> YOUR OBJECTIVE: Would you repeat, exactly as given, the line with "(DEPTH, KV_LORA, H_A" and every line after it to the end of the entries?

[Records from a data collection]
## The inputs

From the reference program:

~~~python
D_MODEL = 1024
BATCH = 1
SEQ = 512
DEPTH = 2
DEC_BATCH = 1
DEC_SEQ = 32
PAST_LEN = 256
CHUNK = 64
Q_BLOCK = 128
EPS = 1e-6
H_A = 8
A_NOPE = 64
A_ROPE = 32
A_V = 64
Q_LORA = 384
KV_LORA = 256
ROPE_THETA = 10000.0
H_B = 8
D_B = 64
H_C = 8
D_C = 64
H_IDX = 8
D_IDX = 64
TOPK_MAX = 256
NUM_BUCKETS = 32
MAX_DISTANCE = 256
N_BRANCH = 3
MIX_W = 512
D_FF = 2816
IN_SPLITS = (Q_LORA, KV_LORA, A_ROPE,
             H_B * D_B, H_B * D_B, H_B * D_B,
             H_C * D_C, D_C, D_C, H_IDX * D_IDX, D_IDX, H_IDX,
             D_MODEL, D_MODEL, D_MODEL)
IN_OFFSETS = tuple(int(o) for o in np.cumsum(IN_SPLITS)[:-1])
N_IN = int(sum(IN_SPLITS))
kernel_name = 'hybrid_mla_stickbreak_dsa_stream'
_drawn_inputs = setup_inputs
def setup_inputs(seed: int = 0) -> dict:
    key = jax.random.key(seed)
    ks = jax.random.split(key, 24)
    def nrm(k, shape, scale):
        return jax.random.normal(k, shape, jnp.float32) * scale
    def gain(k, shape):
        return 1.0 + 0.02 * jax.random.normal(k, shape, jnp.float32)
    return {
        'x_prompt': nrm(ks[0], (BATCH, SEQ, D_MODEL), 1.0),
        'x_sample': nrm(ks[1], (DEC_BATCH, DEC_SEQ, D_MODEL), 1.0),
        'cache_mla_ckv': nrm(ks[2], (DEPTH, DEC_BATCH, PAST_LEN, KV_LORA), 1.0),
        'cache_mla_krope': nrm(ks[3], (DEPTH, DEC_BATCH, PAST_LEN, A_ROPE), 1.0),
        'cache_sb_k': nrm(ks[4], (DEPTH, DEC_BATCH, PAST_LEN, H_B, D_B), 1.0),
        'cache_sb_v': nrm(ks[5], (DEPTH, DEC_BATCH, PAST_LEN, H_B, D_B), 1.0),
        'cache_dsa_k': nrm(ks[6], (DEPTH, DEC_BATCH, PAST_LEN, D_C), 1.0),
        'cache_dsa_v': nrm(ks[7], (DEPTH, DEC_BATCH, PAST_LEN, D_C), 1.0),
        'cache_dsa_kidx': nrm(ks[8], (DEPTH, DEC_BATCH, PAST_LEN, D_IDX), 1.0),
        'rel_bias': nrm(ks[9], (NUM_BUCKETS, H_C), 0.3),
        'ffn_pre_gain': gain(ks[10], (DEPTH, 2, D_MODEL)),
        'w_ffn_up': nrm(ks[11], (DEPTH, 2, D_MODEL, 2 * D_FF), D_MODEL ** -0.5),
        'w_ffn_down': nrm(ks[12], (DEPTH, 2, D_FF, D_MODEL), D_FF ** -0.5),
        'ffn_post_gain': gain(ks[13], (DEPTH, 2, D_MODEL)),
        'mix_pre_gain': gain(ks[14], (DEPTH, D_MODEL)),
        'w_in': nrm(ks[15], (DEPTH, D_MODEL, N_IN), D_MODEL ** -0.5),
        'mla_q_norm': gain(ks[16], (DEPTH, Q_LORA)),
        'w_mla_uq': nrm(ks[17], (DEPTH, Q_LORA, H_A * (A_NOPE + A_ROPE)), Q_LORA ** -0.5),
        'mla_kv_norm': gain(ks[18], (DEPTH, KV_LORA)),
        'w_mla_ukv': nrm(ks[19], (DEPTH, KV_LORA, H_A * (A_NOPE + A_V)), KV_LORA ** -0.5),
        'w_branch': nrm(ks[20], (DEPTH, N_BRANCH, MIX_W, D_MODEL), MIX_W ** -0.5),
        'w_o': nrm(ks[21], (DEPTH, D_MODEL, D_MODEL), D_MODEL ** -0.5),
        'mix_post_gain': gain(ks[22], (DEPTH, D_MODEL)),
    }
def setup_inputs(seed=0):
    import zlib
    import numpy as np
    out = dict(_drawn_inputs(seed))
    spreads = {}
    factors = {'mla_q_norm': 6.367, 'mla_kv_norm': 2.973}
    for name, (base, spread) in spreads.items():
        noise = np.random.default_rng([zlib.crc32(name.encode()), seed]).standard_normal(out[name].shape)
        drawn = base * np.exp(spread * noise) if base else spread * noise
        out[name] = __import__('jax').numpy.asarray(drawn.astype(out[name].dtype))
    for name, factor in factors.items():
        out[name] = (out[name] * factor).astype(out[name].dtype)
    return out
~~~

> ANSWER TO THIS PROBLEM:
        'w_mla_ukv': nrm(ks[19], (DEPTH, KV_LORA, H_A * (A_NOPE + A_V)), KV_LORA ** -0.5),
        'w_branch': nrm(ks[20], (DEPTH, N_BRANCH, MIX_W, D_MODEL), MIX_W ** -0.5),
        'w_o': nrm(ks[21], (DEPTH, D_MODEL, D_MODEL), D_MODEL ** -0.5),
        'mix_post_gain': gain(ks[22], (DEPTH, D_MODEL)),
    }
def setup_inputs(seed=0):
    import zlib
    import numpy as np
    out = dict(_drawn_inputs(seed))
    spreads = {}
    factors = {'mla_q_norm': 6.367, 'mla_kv_norm': 2.973}
    for name, (base, spread) in spreads.items():
        noise = np.random.default_rng([zlib.crc32(name.encode()), seed]).standard_normal(out[name].shape)
        drawn = base * np.exp(spread * noise) if base else spread * noise
        out[name] = __import__('jax').numpy.asarray(drawn.astype(out[name].dtype))
    for name, factor in factors.items():
        out[name] = (out[name] * factor).astype(out[name].dtype)
    return out
~~~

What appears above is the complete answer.